(The data)

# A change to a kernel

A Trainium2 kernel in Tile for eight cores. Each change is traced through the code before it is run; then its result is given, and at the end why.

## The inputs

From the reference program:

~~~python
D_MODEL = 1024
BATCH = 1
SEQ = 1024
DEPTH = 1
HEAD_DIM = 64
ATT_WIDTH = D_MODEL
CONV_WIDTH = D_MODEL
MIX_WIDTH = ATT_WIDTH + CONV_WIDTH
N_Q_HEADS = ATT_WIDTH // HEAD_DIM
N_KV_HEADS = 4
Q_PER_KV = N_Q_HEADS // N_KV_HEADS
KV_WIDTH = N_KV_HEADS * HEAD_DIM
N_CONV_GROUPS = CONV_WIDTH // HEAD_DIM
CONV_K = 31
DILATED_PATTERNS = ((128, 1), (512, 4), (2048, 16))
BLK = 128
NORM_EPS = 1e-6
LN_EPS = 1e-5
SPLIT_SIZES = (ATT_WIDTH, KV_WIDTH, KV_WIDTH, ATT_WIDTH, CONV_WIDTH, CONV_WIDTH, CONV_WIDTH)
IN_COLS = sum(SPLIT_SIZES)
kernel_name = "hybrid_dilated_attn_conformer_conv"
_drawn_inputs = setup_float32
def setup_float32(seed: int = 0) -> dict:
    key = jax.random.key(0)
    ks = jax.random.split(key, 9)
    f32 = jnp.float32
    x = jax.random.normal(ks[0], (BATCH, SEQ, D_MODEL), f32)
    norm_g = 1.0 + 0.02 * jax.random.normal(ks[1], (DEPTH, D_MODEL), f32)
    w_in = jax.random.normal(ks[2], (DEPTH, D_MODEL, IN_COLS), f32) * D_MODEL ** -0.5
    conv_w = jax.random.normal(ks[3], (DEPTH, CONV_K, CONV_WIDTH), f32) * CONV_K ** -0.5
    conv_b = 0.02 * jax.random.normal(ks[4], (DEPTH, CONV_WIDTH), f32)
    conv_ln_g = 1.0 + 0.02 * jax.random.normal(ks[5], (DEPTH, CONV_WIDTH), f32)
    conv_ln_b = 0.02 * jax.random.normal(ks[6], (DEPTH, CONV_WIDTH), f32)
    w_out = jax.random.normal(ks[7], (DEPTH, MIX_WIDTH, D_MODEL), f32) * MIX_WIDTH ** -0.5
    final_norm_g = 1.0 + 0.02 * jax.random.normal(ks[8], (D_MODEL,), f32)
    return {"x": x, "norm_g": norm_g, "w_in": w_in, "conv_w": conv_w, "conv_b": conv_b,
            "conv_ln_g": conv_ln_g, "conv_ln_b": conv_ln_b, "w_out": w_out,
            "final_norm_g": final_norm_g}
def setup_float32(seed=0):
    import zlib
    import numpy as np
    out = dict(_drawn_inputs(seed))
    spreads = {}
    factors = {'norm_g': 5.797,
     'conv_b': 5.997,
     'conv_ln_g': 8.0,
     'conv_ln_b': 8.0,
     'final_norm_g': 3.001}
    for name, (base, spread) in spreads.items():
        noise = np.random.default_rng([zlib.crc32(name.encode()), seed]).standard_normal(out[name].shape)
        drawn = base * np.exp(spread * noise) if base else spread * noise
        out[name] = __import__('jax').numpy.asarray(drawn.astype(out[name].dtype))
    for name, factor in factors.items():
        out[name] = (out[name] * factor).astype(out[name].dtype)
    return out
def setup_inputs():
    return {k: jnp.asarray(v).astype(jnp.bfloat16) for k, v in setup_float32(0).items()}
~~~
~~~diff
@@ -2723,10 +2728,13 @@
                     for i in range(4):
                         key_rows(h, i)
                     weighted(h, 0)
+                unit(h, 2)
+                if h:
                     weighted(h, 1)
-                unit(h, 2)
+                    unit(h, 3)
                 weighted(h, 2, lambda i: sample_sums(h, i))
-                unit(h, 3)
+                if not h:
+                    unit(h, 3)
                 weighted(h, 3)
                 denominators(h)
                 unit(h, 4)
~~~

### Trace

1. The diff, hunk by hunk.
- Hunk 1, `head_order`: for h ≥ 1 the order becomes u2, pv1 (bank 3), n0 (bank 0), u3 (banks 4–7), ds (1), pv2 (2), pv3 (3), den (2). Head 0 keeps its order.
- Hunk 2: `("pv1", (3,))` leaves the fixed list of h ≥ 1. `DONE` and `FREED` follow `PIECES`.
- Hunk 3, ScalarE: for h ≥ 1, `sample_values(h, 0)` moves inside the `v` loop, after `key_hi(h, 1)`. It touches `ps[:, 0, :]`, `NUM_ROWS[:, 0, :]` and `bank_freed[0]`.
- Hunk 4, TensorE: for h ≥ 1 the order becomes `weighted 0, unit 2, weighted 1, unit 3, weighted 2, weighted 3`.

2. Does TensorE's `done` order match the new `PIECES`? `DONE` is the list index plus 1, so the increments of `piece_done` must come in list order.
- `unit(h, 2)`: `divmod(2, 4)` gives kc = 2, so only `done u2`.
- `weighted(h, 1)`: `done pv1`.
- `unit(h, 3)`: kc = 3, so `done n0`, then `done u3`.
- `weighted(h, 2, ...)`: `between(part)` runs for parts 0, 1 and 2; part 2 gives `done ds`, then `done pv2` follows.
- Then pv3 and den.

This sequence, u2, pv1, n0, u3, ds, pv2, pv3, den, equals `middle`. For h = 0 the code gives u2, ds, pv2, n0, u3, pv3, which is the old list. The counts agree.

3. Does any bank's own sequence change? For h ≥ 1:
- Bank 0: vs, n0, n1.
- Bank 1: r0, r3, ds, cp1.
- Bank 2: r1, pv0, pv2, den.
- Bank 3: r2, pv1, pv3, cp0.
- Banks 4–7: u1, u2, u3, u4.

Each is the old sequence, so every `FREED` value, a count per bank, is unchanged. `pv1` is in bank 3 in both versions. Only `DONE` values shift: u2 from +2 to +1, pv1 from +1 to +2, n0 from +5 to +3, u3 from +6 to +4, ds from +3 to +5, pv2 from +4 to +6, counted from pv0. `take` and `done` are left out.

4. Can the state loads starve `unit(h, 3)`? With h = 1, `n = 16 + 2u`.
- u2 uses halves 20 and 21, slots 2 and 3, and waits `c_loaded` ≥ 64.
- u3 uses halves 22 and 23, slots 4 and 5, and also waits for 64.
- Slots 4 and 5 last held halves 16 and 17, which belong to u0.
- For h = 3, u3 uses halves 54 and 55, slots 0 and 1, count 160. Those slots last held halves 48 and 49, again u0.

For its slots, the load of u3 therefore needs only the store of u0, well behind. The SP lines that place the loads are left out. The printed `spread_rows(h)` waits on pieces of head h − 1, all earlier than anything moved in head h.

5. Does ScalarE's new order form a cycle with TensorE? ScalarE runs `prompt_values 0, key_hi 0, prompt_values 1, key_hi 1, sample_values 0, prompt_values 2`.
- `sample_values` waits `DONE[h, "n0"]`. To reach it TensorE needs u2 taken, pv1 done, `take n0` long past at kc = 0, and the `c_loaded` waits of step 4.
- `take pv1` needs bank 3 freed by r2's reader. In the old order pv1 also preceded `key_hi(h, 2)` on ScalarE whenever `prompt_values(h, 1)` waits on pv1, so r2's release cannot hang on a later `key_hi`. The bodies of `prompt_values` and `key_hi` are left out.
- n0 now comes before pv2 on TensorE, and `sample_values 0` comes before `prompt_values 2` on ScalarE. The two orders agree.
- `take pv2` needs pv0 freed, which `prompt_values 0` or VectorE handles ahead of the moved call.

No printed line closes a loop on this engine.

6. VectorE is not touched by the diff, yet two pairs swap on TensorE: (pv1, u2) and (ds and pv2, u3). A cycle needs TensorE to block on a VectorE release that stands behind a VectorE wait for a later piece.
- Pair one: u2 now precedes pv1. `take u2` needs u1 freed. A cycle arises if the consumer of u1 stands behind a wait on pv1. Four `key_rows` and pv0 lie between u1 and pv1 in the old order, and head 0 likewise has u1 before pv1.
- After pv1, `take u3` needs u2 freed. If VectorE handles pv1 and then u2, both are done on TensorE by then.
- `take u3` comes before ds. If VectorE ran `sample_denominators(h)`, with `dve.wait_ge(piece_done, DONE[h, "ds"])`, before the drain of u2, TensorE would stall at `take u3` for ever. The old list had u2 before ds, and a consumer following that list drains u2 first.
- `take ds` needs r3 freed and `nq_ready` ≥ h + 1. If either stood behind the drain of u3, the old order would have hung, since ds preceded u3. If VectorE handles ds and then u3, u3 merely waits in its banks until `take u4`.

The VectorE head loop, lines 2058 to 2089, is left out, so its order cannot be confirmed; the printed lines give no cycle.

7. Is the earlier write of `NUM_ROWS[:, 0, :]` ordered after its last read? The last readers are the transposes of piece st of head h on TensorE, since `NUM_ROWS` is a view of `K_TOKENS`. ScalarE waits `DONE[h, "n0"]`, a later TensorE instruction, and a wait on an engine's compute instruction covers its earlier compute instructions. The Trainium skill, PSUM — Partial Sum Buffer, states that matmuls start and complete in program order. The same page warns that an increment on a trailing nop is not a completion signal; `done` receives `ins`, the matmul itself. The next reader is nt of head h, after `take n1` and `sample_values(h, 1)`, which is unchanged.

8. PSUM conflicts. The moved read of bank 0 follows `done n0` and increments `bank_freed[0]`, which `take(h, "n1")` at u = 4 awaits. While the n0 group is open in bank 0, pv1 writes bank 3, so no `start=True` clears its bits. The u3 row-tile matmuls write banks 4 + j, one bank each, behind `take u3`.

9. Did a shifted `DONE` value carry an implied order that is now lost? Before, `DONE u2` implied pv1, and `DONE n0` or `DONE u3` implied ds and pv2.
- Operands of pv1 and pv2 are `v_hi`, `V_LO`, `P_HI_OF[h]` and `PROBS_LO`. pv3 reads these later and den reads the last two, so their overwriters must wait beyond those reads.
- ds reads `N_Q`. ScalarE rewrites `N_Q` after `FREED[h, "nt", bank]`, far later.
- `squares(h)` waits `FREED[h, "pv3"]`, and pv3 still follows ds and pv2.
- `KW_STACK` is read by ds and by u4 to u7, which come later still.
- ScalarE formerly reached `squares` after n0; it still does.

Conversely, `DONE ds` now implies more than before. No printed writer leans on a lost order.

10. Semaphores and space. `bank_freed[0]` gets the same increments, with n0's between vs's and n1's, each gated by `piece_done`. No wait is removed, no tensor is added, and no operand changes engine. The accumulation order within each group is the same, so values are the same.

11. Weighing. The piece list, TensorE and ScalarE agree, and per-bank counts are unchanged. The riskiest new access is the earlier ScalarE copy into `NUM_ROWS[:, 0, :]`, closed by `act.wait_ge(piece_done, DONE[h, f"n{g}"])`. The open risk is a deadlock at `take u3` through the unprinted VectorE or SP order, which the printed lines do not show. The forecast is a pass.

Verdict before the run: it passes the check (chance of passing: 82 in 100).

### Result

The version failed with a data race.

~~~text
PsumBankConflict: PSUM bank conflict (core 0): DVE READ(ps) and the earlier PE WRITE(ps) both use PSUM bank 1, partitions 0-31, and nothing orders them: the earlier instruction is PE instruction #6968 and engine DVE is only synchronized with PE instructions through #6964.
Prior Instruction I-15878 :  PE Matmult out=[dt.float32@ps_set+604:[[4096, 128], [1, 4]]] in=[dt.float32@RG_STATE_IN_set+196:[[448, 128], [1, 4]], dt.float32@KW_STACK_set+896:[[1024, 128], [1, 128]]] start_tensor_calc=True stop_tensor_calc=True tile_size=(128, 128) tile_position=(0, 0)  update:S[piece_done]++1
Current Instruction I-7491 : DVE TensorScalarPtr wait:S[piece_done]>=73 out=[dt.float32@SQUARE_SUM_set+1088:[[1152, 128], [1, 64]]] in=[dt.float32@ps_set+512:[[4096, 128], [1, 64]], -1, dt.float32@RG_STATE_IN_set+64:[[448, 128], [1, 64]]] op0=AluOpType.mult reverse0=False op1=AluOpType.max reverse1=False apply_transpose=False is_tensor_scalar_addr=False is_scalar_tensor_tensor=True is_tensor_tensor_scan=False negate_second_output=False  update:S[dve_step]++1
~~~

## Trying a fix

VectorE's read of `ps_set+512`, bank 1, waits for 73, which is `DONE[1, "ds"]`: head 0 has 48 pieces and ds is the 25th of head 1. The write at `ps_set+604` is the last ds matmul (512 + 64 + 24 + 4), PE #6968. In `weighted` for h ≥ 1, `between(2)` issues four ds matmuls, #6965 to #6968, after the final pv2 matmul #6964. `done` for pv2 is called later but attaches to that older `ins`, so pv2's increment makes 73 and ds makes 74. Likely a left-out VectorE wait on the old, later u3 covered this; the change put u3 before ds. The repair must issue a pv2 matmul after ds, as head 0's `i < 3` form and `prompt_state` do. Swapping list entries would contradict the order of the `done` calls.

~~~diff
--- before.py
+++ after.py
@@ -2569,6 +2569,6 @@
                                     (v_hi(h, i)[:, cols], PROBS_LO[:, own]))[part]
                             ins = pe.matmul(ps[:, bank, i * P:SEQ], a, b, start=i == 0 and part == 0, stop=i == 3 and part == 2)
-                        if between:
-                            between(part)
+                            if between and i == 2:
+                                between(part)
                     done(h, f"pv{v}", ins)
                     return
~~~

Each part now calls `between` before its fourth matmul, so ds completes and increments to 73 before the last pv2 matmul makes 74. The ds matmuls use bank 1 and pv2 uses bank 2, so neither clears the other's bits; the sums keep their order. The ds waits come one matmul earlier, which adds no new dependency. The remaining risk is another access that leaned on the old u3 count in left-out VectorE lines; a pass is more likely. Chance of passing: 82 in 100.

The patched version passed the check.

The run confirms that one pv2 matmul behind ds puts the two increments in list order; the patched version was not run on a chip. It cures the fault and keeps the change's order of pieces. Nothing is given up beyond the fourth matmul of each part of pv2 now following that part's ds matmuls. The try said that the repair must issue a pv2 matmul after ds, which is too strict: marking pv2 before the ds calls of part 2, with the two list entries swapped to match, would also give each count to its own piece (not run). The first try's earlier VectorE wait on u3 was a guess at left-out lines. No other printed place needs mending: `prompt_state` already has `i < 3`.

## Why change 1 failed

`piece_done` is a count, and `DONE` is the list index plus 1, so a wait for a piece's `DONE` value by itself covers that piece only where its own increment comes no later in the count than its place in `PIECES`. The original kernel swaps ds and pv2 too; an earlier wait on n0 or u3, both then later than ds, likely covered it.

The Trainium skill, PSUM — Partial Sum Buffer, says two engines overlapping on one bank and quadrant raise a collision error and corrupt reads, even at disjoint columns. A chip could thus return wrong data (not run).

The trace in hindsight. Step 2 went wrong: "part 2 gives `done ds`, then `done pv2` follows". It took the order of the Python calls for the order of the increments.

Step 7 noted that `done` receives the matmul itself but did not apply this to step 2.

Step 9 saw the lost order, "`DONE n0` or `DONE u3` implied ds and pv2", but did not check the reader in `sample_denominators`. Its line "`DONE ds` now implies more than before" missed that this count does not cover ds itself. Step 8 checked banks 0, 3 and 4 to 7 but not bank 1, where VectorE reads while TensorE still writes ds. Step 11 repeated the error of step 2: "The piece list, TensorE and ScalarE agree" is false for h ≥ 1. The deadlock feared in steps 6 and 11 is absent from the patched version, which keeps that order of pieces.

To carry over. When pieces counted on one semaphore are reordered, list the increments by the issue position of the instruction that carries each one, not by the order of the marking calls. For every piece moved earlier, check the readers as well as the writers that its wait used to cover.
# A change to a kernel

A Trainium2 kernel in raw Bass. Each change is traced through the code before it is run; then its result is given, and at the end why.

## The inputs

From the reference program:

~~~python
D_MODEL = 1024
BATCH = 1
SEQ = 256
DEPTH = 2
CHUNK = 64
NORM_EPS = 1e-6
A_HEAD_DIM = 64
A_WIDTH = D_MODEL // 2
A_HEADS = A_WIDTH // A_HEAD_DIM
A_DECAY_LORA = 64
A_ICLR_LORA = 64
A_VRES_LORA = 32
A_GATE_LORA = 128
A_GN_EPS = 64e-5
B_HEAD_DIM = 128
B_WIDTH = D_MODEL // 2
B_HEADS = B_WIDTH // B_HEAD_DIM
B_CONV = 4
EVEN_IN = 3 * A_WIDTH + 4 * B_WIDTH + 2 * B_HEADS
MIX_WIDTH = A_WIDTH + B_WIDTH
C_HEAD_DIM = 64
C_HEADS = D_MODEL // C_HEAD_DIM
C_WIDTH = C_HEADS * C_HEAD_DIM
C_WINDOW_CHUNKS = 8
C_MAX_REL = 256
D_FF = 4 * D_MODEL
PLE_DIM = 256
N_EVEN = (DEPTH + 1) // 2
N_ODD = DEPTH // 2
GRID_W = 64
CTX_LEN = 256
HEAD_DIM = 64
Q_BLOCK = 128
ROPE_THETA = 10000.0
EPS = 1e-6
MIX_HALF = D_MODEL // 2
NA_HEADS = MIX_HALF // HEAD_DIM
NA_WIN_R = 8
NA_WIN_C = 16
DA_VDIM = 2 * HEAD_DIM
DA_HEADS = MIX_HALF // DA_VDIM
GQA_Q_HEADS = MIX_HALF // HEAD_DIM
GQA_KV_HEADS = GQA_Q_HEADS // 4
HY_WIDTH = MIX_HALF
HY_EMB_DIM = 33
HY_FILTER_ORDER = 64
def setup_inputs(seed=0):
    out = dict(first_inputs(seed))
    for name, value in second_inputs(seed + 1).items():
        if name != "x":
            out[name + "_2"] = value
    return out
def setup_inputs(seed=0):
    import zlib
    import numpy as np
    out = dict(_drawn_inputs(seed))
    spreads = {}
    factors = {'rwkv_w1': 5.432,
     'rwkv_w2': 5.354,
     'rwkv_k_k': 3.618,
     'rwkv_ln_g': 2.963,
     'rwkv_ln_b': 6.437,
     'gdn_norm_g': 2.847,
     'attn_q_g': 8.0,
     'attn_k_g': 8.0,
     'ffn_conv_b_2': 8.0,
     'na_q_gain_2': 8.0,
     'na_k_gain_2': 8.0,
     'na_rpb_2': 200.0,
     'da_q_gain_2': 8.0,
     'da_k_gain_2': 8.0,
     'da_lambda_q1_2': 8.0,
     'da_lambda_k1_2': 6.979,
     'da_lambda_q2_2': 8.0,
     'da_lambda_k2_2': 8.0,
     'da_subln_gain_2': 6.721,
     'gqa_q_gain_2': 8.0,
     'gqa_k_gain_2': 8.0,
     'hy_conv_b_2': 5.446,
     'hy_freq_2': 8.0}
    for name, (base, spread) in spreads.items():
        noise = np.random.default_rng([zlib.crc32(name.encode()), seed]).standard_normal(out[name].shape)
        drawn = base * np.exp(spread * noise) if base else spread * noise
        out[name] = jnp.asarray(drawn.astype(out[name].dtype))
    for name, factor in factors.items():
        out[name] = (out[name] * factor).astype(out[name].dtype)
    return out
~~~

(End The data)

Exercise directions ▸ Retype exactly, and only, the lines above from the one where "needs bank 3" occurs up to and including the one where "The VectorE head" occurs.

Answer space ▸
- `take pv1` needs bank 3 freed by r2's reader. In the old order pv1 also preceded `key_hi(h, 2)` on ScalarE whenever `prompt_values(h, 1)` waits on pv1, so r2's release cannot hang on a later `key_hi`. The bodies of `prompt_values` and `key_hi` are left out.
- n0 now comes before pv2 on TensorE, and `sample_values 0` comes before `prompt_values 2` on ScalarE. The two orders agree.
- `take pv2` needs pv0 freed, which `prompt_values 0` or VectorE handles ahead of the moved call.

No printed line closes a loop on this engine.

6. VectorE is not touched by the diff, yet two pairs swap on TensorE: (pv1, u2) and (ds and pv2, u3). A cycle needs TensorE to block on a VectorE release that stands behind a VectorE wait for a later piece.
- Pair one: u2 now precedes pv1. `take u2` needs u1 freed. A cycle arises if the consumer of u1 stands behind a wait on pv1. Four `key_rows` and pv0 lie between u1 and pv1 in the old order, and head 0 likewise has u1 before pv1.
- After pv1, `take u3` needs u2 freed. If VectorE handles pv1 and then u2, both are done on TensorE by then.
- `take u3` comes before ds. If VectorE ran `sample_denominators(h)`, with `dve.wait_ge(piece_done, DONE[h, "ds"])`, before the drain of u2, TensorE would stall at `take u3` for ever. The old list had u2 before ds, and a consumer following that list drains u2 first.
- `take ds` needs r3 freed and `nq_ready` ≥ h + 1. If either stood behind the drain of u3, the old order would have hung, since ds preceded u3. If VectorE handles ds and then u3, u3 merely waits in its banks until `take u4`.

The VectorE head loop, lines 2058 to 2089, is left out, so its order cannot be confirmed; the printed lines give no cycle.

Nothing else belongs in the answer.